• DATASET RECORDS
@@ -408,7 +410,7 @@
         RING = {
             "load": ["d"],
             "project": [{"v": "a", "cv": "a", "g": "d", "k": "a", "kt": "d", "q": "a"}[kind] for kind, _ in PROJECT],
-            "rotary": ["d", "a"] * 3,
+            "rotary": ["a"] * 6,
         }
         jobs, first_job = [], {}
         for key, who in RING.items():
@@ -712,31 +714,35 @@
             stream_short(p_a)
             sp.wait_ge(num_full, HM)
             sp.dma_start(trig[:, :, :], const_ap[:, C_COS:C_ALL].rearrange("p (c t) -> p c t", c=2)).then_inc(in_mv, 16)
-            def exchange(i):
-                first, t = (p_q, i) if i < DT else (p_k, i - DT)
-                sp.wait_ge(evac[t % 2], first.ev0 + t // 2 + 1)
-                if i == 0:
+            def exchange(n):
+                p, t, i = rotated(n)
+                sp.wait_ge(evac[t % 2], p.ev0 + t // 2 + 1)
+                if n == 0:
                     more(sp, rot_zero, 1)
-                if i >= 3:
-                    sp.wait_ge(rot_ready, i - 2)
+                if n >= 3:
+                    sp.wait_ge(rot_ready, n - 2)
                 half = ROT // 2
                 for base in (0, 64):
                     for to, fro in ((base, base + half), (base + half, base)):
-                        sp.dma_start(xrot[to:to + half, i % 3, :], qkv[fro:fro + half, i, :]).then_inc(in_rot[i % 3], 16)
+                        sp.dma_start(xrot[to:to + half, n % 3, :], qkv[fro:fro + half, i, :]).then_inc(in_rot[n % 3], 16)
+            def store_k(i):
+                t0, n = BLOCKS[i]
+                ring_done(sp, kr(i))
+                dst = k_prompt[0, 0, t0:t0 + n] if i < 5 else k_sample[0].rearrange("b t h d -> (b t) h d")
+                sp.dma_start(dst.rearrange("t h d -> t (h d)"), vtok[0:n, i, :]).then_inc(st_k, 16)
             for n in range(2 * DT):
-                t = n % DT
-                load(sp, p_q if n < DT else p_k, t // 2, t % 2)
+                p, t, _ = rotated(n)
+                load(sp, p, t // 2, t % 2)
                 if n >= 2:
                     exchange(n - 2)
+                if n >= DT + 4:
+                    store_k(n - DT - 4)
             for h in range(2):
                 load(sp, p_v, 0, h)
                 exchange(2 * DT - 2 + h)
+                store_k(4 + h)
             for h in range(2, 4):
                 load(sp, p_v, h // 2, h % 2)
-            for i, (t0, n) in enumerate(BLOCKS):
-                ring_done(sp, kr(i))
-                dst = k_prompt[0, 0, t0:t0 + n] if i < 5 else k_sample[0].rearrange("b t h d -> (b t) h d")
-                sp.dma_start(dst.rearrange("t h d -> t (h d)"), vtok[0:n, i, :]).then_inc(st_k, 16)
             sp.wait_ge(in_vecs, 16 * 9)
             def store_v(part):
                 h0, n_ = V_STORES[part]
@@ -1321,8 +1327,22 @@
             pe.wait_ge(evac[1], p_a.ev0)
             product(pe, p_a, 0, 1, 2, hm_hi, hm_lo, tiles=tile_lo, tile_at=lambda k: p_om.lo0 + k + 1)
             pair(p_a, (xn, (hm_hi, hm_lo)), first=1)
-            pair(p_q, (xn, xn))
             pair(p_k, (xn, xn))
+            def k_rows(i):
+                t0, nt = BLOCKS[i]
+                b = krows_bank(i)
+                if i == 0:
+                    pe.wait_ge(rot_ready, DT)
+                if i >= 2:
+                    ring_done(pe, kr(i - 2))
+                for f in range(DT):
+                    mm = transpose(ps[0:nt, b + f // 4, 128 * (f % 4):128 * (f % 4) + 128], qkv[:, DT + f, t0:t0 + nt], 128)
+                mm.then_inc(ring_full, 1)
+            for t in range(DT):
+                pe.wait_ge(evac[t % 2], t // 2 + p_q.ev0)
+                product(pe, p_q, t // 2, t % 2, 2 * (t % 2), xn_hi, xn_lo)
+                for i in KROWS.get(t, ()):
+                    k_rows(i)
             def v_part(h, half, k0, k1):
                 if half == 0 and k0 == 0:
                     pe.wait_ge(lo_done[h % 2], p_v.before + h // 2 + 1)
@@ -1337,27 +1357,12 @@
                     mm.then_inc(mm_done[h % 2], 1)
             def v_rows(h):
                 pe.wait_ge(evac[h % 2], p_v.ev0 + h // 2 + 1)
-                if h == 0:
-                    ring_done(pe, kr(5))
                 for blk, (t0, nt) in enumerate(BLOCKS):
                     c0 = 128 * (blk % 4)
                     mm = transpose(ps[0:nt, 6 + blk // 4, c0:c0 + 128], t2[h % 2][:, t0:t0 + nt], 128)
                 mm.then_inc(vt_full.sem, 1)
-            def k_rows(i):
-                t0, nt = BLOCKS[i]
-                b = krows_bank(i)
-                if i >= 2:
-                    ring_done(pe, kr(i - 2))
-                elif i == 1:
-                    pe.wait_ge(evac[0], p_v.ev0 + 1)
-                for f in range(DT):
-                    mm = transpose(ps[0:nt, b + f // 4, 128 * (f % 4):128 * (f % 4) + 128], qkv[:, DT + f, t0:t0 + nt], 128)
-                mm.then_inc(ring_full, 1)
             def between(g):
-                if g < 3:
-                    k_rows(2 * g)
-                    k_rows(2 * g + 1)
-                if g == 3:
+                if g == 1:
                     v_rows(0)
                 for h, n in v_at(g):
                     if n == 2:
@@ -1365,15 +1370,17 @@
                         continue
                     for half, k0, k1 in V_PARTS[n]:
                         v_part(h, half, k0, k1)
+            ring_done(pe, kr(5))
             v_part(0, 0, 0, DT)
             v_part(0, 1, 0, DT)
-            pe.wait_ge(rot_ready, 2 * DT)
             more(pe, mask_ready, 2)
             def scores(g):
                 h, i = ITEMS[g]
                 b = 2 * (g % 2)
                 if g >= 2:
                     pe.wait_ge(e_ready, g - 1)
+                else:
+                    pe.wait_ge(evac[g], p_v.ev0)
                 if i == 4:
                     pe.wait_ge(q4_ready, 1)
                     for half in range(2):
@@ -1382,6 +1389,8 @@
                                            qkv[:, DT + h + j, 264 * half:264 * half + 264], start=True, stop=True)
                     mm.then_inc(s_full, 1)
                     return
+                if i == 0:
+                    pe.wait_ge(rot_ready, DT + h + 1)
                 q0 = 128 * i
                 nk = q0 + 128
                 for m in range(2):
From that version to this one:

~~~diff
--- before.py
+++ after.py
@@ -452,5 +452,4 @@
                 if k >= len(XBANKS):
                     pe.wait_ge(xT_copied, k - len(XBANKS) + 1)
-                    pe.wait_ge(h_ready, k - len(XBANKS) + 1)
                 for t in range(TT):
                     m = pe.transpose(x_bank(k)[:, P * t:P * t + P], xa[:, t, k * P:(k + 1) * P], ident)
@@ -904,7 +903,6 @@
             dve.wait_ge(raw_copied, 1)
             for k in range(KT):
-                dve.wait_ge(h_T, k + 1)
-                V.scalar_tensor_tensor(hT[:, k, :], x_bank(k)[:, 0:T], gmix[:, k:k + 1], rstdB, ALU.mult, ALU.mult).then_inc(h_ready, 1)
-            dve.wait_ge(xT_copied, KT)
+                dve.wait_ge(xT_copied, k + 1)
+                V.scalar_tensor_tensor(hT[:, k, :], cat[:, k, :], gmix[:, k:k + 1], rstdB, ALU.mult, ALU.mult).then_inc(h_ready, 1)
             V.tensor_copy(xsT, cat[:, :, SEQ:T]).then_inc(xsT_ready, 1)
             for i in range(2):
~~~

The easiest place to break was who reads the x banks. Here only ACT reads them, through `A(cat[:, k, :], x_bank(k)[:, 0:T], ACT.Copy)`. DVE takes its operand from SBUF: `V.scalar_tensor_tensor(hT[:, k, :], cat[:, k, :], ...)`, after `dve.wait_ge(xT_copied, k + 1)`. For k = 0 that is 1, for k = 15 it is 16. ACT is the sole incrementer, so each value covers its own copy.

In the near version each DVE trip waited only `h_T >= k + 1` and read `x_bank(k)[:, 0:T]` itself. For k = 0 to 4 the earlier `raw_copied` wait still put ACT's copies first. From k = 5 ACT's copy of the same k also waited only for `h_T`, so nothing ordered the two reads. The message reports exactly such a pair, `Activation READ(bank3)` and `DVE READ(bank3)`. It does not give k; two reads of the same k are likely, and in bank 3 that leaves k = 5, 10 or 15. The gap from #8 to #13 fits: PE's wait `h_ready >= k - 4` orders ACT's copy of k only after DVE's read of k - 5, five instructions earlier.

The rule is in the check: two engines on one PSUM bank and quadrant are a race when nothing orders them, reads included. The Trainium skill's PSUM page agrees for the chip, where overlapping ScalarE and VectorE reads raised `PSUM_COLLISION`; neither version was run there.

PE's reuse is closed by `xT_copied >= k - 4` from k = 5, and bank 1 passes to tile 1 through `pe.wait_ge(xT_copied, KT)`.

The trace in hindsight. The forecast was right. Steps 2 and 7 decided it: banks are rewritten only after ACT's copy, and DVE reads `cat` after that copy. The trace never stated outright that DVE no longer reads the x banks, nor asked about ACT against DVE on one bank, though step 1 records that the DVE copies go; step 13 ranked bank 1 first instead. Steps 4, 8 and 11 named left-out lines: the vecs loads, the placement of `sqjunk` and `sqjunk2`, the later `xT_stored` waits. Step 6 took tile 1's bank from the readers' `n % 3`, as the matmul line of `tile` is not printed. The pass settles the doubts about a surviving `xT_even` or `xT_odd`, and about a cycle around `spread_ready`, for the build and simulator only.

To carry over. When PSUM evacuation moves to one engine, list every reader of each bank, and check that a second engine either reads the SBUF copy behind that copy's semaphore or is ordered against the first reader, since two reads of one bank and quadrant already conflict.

• AIM OF THE EXERCISE
Restate exactly the records above from their first line through the line that holds "p.ev0 + t // 2 + 1)", please, including both and leaving out all others.

• SOLUTION FOR THIS PROBLEM
@@ -408,7 +410,7 @@
         RING = {
             "load": ["d"],
             "project": [{"v": "a", "cv": "a", "g": "d", "k": "a", "kt": "d", "q": "a"}[kind] for kind, _ in PROJECT],
-            "rotary": ["d", "a"] * 3,
+            "rotary": ["a"] * 6,
         }
         jobs, first_job = [], {}
         for key, who in RING.items():
@@ -712,31 +714,35 @@
             stream_short(p_a)
             sp.wait_ge(num_full, HM)
             sp.dma_start(trig[:, :, :], const_ap[:, C_COS:C_ALL].rearrange("p (c t) -> p c t", c=2)).then_inc(in_mv, 16)
-            def exchange(i):
-                first, t = (p_q, i) if i < DT else (p_k, i - DT)
-                sp.wait_ge(evac[t % 2], first.ev0 + t // 2 + 1)
-                if i == 0:
+            def exchange(n):
+                p, t, i = rotated(n)
+                sp.wait_ge(evac[t % 2], p.ev0 + t // 2 + 1)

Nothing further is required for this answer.